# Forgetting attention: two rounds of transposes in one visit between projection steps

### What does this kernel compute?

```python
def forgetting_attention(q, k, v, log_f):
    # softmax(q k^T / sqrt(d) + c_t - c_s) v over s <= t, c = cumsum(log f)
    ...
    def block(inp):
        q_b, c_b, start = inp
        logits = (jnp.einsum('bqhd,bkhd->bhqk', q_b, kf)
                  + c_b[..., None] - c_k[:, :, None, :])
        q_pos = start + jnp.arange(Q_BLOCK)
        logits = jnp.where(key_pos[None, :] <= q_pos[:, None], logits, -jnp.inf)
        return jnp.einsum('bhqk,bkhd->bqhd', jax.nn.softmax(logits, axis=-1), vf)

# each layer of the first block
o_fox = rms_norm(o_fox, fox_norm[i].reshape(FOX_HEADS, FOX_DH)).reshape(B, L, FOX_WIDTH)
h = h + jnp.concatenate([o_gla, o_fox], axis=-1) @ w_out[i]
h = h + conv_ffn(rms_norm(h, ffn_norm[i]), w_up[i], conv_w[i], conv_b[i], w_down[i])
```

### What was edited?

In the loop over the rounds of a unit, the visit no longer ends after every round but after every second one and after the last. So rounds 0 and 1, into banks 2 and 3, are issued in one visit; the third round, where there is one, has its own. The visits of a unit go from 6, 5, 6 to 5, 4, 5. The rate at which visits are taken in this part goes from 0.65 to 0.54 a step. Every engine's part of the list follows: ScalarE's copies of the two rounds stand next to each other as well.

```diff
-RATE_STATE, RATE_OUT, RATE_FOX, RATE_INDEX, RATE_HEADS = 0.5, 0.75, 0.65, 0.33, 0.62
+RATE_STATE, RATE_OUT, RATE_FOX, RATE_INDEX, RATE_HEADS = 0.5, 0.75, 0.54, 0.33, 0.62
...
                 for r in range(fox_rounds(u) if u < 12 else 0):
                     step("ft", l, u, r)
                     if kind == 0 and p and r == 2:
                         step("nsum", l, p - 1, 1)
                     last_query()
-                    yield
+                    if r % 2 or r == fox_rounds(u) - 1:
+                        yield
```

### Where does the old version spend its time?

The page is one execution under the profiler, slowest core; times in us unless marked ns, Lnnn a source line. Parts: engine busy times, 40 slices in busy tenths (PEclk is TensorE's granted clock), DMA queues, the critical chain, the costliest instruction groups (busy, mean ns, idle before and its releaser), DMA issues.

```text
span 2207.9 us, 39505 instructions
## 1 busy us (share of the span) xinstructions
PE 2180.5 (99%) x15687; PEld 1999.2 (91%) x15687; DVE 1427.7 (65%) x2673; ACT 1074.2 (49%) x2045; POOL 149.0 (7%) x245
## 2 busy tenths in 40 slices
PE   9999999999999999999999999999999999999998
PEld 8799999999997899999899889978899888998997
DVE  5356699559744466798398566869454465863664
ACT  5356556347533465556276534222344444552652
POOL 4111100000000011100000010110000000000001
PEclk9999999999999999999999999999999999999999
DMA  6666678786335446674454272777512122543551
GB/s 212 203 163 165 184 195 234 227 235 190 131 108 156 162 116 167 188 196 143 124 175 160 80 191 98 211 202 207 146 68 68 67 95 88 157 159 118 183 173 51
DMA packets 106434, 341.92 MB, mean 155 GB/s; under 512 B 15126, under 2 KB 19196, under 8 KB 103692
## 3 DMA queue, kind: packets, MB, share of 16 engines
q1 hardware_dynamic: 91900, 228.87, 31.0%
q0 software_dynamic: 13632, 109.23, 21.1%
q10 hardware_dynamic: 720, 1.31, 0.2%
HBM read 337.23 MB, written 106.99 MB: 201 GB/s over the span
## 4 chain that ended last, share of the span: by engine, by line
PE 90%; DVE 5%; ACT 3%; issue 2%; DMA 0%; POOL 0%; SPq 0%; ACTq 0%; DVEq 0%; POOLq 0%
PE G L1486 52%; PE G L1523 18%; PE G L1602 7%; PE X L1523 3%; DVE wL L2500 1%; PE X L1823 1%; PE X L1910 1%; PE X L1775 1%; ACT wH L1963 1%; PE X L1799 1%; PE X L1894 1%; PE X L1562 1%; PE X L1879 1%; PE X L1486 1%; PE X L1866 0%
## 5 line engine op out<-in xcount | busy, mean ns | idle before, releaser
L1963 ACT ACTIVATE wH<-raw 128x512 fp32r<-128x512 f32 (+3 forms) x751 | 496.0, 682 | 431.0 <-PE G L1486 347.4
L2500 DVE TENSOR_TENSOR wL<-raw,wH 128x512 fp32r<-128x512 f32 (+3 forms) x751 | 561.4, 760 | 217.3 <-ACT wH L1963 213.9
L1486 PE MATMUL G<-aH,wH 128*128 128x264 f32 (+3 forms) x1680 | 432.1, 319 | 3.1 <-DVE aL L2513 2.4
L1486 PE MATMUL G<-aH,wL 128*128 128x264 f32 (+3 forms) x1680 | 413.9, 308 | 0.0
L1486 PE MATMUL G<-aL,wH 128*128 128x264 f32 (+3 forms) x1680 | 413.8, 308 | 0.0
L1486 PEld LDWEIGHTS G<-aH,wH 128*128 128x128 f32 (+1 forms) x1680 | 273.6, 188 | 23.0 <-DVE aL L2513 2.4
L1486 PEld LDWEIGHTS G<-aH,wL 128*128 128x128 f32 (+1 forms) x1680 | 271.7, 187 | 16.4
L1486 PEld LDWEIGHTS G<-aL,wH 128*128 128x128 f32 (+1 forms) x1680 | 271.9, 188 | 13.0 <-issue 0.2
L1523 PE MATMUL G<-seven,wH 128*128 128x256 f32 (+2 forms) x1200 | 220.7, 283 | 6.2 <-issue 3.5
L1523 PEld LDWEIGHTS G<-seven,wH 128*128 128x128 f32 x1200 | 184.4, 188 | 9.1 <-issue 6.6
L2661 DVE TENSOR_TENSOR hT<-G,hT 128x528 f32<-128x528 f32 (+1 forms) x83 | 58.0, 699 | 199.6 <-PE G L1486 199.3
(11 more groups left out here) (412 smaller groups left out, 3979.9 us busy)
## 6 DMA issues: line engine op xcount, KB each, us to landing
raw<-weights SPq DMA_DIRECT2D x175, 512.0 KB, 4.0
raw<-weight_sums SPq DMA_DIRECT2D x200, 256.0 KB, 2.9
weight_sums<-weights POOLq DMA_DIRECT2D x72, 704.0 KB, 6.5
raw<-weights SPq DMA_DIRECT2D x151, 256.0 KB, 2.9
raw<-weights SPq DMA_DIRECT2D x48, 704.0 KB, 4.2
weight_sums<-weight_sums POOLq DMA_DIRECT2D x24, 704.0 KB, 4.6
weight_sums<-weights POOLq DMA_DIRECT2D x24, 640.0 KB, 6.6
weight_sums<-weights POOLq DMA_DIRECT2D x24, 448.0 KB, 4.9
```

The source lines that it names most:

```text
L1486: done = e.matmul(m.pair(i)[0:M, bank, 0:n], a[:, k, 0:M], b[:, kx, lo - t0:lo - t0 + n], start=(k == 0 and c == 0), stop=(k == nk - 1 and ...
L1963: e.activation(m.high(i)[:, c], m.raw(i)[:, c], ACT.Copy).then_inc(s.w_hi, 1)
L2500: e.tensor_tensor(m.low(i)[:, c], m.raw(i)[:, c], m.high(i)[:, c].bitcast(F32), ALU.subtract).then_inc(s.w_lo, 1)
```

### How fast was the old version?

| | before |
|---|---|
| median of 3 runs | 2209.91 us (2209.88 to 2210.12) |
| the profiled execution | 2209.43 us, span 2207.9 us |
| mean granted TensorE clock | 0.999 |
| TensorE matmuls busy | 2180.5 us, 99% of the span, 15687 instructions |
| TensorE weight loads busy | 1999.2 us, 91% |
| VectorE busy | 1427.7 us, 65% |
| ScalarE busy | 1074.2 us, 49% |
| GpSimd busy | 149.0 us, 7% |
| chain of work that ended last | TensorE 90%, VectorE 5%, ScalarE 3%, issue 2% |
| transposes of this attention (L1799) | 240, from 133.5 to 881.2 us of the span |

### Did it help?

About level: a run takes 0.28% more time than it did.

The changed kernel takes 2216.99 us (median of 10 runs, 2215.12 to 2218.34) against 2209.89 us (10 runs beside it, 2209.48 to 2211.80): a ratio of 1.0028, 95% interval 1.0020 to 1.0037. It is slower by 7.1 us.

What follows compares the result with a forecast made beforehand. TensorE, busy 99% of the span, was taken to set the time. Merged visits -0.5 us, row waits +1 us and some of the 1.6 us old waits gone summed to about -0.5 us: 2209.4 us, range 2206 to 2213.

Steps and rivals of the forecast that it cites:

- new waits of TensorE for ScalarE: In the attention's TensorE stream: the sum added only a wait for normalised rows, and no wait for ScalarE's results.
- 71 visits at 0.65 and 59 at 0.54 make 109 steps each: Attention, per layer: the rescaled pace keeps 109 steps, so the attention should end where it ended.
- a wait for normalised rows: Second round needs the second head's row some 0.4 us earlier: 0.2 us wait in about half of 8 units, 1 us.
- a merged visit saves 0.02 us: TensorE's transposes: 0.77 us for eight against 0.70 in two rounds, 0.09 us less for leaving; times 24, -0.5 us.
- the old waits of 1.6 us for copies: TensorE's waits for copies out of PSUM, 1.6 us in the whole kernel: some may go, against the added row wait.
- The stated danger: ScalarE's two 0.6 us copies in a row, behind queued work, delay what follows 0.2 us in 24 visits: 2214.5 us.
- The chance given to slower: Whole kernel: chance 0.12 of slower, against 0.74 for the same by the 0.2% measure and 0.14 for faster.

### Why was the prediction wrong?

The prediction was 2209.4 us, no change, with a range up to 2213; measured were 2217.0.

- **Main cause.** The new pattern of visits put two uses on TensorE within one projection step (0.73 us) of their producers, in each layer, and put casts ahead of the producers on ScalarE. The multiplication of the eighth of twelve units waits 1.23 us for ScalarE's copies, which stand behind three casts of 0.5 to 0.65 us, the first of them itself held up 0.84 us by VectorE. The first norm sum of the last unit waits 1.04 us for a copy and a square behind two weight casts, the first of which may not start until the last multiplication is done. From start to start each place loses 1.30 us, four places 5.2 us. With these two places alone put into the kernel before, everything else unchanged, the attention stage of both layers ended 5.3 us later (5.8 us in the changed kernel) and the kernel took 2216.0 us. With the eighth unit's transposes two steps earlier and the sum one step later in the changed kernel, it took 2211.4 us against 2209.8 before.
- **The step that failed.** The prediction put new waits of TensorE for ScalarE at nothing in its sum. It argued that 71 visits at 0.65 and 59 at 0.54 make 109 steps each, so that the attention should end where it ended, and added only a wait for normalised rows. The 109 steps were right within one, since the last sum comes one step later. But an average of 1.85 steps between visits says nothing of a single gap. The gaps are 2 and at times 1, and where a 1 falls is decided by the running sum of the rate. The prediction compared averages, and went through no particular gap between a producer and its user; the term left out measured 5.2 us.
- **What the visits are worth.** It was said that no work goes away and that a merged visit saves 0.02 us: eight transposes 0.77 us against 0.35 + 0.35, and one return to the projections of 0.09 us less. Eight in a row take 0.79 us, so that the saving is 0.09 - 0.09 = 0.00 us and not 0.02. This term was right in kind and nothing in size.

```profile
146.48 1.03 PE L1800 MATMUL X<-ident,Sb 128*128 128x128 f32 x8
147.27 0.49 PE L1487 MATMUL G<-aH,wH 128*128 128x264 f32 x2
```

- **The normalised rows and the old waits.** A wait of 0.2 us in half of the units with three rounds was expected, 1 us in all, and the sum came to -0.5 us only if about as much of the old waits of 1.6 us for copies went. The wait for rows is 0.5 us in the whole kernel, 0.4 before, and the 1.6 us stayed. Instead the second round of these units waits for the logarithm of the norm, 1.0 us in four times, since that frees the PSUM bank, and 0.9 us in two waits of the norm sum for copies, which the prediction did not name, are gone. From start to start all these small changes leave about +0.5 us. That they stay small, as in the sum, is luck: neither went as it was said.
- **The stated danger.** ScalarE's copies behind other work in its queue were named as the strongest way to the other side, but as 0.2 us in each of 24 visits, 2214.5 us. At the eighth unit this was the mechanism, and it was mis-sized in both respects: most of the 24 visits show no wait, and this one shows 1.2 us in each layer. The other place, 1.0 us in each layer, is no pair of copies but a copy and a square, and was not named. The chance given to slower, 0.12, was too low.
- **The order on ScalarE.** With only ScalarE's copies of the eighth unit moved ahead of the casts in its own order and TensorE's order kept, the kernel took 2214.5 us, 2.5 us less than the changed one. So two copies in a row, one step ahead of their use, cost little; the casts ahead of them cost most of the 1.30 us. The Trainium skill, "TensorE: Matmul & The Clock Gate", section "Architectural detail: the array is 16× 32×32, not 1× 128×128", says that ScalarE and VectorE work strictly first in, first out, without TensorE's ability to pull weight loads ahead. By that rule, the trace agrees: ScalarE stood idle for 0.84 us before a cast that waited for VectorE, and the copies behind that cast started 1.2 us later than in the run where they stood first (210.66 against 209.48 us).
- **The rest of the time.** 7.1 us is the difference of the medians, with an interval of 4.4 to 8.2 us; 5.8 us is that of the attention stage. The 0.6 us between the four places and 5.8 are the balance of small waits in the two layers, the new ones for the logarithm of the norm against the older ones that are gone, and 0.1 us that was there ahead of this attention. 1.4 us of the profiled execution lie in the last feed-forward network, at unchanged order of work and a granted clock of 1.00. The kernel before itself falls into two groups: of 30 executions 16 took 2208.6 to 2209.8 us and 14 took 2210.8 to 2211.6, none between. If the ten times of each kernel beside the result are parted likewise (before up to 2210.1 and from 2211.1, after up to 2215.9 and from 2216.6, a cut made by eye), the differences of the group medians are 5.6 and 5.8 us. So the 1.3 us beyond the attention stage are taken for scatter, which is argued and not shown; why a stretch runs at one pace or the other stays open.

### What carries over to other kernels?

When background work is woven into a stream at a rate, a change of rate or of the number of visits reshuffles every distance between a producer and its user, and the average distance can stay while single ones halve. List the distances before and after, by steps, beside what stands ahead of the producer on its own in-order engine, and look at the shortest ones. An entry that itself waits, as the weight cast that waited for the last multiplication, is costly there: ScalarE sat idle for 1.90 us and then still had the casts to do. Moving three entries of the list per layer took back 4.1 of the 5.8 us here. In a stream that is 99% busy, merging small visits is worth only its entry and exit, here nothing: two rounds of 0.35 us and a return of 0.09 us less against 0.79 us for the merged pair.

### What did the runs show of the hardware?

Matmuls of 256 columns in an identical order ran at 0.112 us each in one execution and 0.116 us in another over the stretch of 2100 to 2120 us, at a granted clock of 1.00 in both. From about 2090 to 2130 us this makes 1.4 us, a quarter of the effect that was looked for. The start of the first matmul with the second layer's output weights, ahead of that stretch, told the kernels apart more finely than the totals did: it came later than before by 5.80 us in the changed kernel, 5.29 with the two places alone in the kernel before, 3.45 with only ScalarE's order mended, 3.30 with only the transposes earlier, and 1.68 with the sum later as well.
+ + + + + + +
▸ **The problem**
Pull every line with the word "stream" from the data.

▸ **Answer to the exercise**
- new waits of TensorE for ScalarE: In the attention's TensorE stream: the sum added only a wait for normalised rows, and no wait for ScalarE's results.
When background work is woven into a stream at a rate, a change of rate or of the number of visits reshuffles every distance between a producer and its user, and the average distance can stay while single ones halve. List the distances before and after, by steps, beside what stands ahead of the producer on its own in-order engine, and look at the shortest ones. An entry that itself waits, as the weight cast that waited for the last multiplication, is costly there: ScalarE sat idle for 1.90 us and then still had the casts to do. Moving three entries of the list per layer took back 4.1 of the 5.8 us here. In a stream that is 99% busy, merging small visits is worth only its entry and exit, here nothing: two rounds of 0.35 us and a return of 0.09 us less against 0.79 us for the merged pair.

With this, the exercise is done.